[Extracted records]
....

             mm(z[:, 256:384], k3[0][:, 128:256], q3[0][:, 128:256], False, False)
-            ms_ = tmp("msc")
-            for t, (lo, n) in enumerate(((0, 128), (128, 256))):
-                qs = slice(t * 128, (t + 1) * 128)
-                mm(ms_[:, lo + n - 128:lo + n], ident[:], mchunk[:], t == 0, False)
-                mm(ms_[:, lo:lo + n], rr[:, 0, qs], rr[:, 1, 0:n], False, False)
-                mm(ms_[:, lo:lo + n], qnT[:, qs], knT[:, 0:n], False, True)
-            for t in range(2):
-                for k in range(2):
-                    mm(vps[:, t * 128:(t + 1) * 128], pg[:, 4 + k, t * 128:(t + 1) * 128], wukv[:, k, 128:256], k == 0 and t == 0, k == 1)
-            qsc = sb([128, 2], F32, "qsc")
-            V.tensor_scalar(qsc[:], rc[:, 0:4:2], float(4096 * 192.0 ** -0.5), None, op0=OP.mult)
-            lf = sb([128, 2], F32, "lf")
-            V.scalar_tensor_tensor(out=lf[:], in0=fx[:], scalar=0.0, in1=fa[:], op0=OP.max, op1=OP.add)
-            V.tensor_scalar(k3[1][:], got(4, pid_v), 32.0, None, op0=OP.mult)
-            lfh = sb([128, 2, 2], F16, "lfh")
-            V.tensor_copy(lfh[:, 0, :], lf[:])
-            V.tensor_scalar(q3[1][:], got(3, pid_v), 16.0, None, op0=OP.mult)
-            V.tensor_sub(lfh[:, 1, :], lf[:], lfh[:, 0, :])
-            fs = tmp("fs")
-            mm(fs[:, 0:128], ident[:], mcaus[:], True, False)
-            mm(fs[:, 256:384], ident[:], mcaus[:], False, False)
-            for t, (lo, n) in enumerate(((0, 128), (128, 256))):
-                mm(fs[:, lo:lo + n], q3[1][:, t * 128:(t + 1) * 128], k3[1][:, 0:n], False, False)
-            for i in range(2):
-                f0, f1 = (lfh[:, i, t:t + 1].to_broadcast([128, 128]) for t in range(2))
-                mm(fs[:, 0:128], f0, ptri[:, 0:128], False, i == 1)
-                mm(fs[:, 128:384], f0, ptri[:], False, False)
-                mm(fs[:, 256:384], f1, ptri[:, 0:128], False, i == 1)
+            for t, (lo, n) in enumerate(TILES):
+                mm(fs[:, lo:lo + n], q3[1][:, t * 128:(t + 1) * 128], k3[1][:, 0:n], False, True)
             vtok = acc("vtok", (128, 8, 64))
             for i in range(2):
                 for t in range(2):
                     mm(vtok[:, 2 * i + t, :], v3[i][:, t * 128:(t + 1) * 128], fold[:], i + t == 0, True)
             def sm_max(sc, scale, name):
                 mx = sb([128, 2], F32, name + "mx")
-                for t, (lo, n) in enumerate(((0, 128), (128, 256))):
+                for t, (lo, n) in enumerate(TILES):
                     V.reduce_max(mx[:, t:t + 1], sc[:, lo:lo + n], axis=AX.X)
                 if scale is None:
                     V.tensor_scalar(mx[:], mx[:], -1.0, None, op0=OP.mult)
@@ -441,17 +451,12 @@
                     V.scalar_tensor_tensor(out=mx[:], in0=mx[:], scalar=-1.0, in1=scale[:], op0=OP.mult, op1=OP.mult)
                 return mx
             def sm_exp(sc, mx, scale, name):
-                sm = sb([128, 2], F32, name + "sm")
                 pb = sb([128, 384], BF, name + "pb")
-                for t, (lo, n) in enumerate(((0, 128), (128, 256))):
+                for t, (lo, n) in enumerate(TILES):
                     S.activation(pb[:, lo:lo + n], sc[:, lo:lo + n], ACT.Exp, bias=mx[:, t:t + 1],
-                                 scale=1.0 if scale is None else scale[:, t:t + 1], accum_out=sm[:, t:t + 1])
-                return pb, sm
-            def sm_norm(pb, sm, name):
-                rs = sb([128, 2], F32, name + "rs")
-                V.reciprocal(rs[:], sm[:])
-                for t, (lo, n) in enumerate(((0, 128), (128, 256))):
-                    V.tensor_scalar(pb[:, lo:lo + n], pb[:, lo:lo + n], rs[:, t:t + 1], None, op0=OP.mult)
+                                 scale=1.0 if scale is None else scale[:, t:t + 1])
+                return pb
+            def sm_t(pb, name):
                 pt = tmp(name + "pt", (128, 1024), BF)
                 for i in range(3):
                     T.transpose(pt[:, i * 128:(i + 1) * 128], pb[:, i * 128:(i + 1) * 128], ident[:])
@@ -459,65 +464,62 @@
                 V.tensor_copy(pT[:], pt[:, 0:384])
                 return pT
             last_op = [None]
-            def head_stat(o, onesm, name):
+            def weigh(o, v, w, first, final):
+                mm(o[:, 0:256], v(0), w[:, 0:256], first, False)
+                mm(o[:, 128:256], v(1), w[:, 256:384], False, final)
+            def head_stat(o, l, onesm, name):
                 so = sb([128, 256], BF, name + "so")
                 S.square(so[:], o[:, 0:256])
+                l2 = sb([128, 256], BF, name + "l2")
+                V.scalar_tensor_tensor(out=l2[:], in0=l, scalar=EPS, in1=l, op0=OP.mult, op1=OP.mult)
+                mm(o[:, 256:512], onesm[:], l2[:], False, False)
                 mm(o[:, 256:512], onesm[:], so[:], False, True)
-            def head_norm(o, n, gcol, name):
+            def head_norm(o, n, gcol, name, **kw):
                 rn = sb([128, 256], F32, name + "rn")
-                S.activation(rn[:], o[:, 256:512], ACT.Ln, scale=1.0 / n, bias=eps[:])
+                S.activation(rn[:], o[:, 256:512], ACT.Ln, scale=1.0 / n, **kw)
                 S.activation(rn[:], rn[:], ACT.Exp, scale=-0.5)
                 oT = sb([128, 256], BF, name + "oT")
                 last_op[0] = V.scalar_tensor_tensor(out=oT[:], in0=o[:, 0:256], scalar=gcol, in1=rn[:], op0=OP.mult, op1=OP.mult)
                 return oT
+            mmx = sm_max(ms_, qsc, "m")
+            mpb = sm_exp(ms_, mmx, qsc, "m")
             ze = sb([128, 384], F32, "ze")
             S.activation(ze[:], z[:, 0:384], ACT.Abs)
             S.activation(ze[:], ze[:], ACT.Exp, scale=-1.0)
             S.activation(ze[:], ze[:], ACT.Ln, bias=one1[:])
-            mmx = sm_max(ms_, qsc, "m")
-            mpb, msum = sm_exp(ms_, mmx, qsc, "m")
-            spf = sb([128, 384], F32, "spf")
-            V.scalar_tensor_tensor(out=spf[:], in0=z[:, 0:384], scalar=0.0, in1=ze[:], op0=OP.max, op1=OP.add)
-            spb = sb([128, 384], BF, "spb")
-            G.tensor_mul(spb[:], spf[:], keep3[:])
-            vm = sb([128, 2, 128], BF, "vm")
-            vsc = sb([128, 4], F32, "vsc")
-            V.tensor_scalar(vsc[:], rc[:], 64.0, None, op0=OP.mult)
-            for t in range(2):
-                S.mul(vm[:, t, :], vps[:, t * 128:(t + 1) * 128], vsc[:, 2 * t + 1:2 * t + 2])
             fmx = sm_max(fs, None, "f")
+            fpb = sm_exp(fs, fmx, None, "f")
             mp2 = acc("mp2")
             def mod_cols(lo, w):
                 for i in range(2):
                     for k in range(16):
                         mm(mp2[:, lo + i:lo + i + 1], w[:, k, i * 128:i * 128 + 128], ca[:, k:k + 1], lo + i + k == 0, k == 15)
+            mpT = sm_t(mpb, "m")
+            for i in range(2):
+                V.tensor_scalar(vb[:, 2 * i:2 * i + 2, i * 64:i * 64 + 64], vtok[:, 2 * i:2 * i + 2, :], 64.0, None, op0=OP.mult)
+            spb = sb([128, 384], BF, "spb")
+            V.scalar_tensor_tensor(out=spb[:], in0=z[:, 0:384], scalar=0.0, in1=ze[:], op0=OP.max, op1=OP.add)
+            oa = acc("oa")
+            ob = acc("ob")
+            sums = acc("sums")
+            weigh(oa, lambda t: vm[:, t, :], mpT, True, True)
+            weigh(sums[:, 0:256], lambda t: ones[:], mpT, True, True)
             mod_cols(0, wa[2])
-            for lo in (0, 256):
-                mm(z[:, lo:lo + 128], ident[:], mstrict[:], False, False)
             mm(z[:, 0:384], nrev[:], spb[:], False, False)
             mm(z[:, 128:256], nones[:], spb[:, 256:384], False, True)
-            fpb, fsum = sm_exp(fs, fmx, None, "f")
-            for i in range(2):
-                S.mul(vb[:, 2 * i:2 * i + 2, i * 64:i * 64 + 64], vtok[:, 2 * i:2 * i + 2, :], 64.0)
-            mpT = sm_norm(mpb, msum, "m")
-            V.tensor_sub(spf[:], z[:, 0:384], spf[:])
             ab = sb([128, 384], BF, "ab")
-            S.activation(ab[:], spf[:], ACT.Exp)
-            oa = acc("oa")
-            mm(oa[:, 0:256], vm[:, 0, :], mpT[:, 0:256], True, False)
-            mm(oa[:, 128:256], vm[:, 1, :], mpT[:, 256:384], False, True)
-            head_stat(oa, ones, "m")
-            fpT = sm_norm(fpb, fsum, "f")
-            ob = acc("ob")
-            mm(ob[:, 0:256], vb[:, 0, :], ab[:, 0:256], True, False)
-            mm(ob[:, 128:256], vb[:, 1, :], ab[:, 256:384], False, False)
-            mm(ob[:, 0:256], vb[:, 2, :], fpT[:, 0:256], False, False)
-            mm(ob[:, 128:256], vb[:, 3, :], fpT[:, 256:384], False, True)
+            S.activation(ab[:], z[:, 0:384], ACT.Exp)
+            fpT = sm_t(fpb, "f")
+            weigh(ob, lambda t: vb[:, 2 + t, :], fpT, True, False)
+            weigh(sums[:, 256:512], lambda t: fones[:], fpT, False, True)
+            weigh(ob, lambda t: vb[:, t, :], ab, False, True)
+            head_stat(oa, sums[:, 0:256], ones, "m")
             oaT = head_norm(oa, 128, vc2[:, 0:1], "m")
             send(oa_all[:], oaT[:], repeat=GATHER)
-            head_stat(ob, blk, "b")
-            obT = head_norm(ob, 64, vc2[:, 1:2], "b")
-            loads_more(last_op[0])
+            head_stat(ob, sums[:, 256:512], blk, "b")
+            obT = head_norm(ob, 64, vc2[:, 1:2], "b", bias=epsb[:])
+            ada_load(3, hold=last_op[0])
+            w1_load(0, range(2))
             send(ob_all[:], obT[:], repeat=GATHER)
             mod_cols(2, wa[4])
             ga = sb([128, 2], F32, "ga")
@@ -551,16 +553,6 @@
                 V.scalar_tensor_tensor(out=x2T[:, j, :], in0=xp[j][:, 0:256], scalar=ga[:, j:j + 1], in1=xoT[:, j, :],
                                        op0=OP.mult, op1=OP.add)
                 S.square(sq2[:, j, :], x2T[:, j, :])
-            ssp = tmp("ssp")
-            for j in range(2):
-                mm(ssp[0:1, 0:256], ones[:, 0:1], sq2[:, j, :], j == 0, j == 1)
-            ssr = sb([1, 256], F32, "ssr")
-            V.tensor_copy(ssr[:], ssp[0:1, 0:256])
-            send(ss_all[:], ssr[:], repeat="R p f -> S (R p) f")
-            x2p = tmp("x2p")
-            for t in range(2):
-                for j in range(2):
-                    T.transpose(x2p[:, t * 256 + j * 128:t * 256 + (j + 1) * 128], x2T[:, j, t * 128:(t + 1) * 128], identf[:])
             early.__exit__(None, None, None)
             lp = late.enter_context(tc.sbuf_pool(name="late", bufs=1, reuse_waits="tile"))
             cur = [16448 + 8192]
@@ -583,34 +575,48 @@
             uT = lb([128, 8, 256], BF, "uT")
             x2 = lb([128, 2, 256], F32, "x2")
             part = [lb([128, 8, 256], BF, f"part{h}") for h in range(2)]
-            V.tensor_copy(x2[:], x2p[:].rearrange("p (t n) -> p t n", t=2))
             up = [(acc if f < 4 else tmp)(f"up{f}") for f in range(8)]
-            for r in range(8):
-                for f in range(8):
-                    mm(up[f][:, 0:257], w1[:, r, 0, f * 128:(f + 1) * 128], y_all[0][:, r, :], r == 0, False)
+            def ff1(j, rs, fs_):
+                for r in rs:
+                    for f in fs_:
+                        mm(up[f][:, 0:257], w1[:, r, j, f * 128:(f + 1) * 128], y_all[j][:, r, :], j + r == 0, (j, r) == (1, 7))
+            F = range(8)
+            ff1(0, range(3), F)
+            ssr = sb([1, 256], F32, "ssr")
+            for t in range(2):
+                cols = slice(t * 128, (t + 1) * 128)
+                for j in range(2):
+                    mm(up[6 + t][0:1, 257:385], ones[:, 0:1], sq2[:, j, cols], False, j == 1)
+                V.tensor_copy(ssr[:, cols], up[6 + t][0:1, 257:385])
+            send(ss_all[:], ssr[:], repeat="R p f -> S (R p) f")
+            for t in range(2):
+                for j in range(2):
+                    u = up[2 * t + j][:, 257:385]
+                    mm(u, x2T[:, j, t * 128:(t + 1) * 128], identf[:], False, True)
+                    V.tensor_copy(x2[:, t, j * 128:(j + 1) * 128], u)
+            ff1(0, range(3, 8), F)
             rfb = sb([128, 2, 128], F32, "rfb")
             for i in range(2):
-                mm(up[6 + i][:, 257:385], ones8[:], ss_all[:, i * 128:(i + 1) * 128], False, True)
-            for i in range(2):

....

● WORK TASK
The reply should hold only the lines from the top of the records through the line that has "16.0, None, op0=OP.mult)", each one exact.

● EXERCISE RESULT
             mm(z[:, 256:384], k3[0][:, 128:256], q3[0][:, 128:256], False, False)
-            ms_ = tmp("msc")
-            for t, (lo, n) in enumerate(((0, 128), (128, 256))):
-                qs = slice(t * 128, (t + 1) * 128)
-                mm(ms_[:, lo + n - 128:lo + n], ident[:], mchunk[:], t == 0, False)
-                mm(ms_[:, lo:lo + n], rr[:, 0, qs], rr[:, 1, 0:n], False, False)
-                mm(ms_[:, lo:lo + n], qnT[:, qs], knT[:, 0:n], False, True)
-            for t in range(2):
-                for k in range(2):
-                    mm(vps[:, t * 128:(t + 1) * 128], pg[:, 4 + k, t * 128:(t + 1) * 128], wukv[:, k, 128:256], k == 0 and t == 0, k == 1)
-            qsc = sb([128, 2], F32, "qsc")
-            V.tensor_scalar(qsc[:], rc[:, 0:4:2], float(4096 * 192.0 ** -0.5), None, op0=OP.mult)
-            lf = sb([128, 2], F32, "lf")
-            V.scalar_tensor_tensor(out=lf[:], in0=fx[:], scalar=0.0, in1=fa[:], op0=OP.max, op1=OP.add)
-            V.tensor_scalar(k3[1][:], got(4, pid_v), 32.0, None, op0=OP.mult)
-            lfh = sb([128, 2, 2], F16, "lfh")
-            V.tensor_copy(lfh[:, 0, :], lf[:])
-            V.tensor_scalar(q3[1][:], got(3, pid_v), 16.0, None, op0=OP.mult)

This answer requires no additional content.